**WORK REQUIRED**
Using the listing below, retype exactly the lines starting at the one with "the junk output" and ending at the one with "per bank n.", and include both.

**SOURCE DATA**
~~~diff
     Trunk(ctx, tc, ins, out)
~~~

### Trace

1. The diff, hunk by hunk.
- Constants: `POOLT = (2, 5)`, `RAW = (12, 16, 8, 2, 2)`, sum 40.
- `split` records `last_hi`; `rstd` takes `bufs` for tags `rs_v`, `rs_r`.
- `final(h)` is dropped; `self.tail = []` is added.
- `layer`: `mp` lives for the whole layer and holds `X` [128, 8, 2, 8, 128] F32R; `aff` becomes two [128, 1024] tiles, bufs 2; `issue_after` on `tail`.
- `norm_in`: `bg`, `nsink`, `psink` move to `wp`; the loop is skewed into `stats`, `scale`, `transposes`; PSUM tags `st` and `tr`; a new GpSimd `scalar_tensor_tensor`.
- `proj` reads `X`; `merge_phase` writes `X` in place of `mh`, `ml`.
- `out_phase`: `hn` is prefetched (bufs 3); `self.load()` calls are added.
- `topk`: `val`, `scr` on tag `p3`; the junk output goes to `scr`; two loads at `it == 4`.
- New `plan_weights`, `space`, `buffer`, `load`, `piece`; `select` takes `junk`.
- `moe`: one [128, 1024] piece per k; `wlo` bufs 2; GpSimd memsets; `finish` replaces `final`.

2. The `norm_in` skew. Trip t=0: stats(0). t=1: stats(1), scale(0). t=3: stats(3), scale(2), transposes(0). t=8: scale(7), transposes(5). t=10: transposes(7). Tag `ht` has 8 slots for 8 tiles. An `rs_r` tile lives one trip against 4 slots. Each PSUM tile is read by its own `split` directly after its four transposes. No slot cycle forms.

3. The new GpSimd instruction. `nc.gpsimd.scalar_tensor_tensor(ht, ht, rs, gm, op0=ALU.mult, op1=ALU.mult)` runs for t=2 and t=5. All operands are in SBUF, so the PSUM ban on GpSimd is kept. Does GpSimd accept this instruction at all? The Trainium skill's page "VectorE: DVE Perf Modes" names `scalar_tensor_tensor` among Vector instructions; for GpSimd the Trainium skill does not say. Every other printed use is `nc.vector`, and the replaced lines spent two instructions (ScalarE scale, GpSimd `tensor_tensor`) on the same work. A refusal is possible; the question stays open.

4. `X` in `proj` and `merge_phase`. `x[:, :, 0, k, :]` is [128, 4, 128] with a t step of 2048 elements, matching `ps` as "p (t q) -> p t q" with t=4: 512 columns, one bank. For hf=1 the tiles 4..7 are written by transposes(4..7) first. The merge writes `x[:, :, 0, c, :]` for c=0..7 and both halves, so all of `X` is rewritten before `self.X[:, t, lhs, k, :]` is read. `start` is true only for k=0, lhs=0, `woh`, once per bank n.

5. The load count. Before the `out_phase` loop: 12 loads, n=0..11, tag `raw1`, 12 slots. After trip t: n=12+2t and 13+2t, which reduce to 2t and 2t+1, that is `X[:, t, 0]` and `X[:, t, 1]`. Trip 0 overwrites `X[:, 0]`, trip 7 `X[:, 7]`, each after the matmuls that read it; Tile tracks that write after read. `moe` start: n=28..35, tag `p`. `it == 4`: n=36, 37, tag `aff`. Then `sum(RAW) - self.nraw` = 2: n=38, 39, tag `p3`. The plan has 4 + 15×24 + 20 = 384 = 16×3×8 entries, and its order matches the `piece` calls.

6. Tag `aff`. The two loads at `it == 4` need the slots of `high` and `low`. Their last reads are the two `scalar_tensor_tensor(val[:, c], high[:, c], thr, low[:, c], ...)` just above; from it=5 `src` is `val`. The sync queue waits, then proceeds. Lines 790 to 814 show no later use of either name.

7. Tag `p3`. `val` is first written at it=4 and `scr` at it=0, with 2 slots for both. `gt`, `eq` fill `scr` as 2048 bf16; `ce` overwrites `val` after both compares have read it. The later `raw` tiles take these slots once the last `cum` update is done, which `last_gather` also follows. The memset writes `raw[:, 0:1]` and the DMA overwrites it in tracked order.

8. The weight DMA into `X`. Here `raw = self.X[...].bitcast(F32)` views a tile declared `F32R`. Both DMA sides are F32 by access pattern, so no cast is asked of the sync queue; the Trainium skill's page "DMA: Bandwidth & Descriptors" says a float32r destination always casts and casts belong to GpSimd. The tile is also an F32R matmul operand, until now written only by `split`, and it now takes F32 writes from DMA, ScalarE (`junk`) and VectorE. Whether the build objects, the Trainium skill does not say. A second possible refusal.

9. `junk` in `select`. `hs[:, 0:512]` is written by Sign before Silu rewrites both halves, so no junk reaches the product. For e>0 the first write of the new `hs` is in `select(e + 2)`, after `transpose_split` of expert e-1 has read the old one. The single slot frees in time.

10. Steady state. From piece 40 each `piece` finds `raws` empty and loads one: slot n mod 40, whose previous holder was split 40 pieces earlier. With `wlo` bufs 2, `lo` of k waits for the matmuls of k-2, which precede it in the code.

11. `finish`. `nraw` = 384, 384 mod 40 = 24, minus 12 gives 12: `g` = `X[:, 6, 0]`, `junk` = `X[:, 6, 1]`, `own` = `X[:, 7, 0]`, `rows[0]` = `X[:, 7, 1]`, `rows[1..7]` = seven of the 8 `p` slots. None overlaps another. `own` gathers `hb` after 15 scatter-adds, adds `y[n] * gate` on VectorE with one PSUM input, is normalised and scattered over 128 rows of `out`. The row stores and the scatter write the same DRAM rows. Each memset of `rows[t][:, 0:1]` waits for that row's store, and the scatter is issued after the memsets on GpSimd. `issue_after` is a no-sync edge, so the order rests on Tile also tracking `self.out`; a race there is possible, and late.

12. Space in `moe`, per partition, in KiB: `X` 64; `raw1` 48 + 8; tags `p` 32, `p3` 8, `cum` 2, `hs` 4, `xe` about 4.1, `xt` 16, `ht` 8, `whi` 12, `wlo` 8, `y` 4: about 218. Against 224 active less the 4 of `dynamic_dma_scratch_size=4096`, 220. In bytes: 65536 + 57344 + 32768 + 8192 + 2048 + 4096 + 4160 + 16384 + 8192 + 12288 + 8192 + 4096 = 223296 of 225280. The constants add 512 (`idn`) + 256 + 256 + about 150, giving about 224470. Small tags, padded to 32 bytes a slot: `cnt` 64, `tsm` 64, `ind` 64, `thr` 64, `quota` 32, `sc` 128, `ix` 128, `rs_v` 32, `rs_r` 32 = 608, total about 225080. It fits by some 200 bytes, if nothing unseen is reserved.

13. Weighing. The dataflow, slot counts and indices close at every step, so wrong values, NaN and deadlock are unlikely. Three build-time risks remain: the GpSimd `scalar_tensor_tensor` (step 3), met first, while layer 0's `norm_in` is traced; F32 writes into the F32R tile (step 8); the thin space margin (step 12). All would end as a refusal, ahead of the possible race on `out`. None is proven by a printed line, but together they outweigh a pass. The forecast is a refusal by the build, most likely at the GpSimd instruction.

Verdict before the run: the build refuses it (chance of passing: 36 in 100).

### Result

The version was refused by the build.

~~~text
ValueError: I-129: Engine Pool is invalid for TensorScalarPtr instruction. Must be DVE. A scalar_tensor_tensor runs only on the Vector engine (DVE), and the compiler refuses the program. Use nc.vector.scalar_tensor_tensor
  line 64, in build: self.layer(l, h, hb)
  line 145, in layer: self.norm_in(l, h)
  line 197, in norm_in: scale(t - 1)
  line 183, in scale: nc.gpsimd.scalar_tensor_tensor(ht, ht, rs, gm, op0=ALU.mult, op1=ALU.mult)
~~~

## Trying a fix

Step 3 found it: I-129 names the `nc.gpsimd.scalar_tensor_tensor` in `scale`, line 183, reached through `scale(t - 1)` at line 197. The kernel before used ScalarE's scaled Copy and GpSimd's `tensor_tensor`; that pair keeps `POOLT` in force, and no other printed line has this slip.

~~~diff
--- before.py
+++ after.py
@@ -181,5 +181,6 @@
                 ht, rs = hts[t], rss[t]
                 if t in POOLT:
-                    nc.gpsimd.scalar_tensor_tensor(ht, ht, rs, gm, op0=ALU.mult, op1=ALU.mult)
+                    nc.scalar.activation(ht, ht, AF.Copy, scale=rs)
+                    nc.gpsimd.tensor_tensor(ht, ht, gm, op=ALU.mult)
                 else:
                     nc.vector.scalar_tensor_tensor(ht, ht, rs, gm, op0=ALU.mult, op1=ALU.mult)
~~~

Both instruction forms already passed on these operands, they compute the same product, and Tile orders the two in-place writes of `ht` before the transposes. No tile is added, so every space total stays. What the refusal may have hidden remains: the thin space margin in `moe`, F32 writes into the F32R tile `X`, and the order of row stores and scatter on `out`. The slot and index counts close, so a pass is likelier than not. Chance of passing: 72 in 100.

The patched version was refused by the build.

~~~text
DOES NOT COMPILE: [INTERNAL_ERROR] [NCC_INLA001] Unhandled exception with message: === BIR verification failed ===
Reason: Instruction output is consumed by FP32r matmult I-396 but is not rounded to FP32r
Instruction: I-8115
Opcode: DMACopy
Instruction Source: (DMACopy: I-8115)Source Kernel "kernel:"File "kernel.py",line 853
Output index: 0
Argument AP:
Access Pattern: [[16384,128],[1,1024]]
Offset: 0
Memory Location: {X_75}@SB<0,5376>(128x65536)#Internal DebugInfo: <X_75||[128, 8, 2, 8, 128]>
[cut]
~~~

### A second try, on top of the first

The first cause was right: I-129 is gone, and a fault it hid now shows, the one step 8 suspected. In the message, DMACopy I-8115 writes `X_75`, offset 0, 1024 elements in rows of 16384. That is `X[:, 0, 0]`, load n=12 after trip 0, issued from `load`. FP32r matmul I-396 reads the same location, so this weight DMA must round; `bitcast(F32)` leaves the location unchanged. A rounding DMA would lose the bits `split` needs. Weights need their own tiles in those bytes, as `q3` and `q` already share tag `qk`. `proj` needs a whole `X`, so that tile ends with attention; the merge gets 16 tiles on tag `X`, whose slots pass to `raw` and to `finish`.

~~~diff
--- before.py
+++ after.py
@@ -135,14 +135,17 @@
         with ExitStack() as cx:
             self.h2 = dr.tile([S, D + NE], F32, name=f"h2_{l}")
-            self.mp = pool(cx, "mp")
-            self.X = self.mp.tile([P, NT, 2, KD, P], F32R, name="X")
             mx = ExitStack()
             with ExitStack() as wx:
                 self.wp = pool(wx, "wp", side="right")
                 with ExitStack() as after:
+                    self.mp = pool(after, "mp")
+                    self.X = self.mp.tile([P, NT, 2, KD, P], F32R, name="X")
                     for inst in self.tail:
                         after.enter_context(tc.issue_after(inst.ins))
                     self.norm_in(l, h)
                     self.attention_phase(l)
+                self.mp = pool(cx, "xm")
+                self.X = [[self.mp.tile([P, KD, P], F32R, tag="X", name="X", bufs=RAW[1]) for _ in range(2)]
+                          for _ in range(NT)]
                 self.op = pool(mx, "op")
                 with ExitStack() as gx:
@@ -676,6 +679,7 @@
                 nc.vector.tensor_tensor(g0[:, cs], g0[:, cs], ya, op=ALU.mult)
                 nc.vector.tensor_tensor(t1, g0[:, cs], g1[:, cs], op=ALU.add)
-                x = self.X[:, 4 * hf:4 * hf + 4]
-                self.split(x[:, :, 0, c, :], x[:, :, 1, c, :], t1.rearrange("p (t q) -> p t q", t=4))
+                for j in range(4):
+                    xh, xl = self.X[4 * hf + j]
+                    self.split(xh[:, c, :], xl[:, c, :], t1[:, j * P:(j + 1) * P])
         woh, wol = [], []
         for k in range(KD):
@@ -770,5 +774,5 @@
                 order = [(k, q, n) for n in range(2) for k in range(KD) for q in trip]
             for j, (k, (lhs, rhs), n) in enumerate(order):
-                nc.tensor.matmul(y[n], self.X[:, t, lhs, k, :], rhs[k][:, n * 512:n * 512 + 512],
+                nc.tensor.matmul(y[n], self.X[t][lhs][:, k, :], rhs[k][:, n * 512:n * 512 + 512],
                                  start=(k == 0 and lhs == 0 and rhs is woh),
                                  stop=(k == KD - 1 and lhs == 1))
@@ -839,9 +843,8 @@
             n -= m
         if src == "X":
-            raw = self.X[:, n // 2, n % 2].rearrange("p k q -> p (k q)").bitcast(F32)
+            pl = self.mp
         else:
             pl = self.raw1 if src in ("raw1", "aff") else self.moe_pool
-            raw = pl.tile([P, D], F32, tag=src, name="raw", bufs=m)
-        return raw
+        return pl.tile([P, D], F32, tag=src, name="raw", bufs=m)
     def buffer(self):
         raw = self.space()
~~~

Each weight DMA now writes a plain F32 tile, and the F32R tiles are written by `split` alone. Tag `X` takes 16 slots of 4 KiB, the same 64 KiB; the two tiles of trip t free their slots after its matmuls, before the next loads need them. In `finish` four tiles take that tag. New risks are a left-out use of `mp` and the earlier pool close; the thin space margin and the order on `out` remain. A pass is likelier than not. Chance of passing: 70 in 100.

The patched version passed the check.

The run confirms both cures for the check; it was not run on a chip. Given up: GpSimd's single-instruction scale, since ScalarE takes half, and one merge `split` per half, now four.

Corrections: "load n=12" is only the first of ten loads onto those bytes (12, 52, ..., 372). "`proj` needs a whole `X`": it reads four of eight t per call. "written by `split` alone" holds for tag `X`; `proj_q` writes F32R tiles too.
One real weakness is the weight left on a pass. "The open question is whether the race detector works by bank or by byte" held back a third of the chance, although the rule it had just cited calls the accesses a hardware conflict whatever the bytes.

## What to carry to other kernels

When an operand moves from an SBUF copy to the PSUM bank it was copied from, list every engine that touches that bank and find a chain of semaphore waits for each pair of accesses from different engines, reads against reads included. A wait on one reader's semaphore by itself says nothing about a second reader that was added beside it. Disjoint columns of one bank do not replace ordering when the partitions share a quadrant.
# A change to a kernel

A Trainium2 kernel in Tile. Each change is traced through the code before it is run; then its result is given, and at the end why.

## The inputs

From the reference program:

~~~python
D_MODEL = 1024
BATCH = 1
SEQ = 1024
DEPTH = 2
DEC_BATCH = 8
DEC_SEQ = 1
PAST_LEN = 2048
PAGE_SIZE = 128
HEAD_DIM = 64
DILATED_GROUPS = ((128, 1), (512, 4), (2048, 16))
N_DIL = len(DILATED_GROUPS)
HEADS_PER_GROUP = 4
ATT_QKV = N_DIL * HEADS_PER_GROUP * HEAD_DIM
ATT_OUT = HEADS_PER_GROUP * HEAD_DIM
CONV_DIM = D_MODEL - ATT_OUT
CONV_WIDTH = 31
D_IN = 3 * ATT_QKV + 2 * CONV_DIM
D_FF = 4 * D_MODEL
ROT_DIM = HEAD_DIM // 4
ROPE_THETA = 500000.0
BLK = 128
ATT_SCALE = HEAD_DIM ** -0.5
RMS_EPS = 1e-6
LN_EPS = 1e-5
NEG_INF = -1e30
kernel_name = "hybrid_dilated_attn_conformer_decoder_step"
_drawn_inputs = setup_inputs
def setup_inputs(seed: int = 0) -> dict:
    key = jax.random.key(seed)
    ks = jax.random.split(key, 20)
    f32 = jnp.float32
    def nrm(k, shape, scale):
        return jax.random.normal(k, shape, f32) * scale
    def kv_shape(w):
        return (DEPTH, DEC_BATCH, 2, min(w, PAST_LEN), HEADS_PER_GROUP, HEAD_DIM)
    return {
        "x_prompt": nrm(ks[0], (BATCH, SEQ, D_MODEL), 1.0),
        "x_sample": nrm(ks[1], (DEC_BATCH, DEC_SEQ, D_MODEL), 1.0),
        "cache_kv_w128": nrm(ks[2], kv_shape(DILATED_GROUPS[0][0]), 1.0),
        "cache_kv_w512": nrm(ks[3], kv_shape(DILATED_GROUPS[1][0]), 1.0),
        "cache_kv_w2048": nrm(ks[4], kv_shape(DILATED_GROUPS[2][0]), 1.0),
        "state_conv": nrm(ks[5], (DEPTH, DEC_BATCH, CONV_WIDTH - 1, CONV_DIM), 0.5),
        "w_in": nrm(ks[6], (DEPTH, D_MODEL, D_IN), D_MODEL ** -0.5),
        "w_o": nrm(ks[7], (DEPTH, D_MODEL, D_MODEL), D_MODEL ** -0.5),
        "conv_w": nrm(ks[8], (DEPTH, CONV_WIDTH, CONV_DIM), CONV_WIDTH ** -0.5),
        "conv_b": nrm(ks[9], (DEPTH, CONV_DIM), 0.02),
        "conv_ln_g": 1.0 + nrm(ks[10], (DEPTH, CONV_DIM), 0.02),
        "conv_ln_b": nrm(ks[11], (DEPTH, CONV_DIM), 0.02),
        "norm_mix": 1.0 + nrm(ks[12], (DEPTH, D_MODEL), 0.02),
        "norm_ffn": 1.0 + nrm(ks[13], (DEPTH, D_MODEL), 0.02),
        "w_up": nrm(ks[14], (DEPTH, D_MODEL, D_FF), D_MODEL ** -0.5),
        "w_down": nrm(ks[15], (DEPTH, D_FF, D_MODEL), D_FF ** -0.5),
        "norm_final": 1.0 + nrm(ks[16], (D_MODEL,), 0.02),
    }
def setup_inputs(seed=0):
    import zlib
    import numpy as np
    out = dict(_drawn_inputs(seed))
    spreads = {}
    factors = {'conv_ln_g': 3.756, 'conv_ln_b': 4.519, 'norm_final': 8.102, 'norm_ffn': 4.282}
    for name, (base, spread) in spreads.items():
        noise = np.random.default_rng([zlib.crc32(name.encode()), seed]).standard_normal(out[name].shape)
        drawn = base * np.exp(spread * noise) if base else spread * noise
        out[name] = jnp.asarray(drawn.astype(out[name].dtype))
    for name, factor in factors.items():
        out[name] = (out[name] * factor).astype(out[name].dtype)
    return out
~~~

**RESPONSE TO THIS TASK**
- `topk`: `val`, `scr` on tag `p3`; the junk output goes to `scr`; two loads at `it == 4`.
- New `plan_weights`, `space`, `buffer`, `load`, `piece`; `select` takes `junk`.
- `moe`: one [128, 1024] piece per k; `wlo` bufs 2; GpSimd memsets; `finish` replaces `final`.

2. The `norm_in` skew. Trip t=0: stats(0). t=1: stats(1), scale(0). t=3: stats(3), scale(2), transposes(0). t=8: scale(7), transposes(5). t=10: transposes(7). Tag `ht` has 8 slots for 8 tiles. An `rs_r` tile lives one trip against 4 slots. Each PSUM tile is read by its own `split` directly after its four transposes. No slot cycle forms.

3. The new GpSimd instruction. `nc.gpsimd.scalar_tensor_tensor(ht, ht, rs, gm, op0=ALU.mult, op1=ALU.mult)` runs for t=2 and t=5. All operands are in SBUF, so the PSUM ban on GpSimd is kept. Does GpSimd accept this instruction at all? The Trainium skill's page "VectorE: DVE Perf Modes" names `scalar_tensor_tensor` among Vector instructions; for GpSimd the Trainium skill does not say. Every other printed use is `nc.vector`, and the replaced lines spent two instructions (ScalarE scale, GpSimd `tensor_tensor`) on the same work. A refusal is possible; the question stays open.

4. `X` in `proj` and `merge_phase`. `x[:, :, 0, k, :]` is [128, 4, 128] with a t step of 2048 elements, matching `ps` as "p (t q) -> p t q" with t=4: 512 columns, one bank. For hf=1 the tiles 4..7 are written by transposes(4..7) first. The merge writes `x[:, :, 0, c, :]` for c=0..7 and both halves, so all of `X` is rewritten before `self.X[:, t, lhs, k, :]` is read. `start` is true only for k=0, lhs=0, `woh`, once per bank n.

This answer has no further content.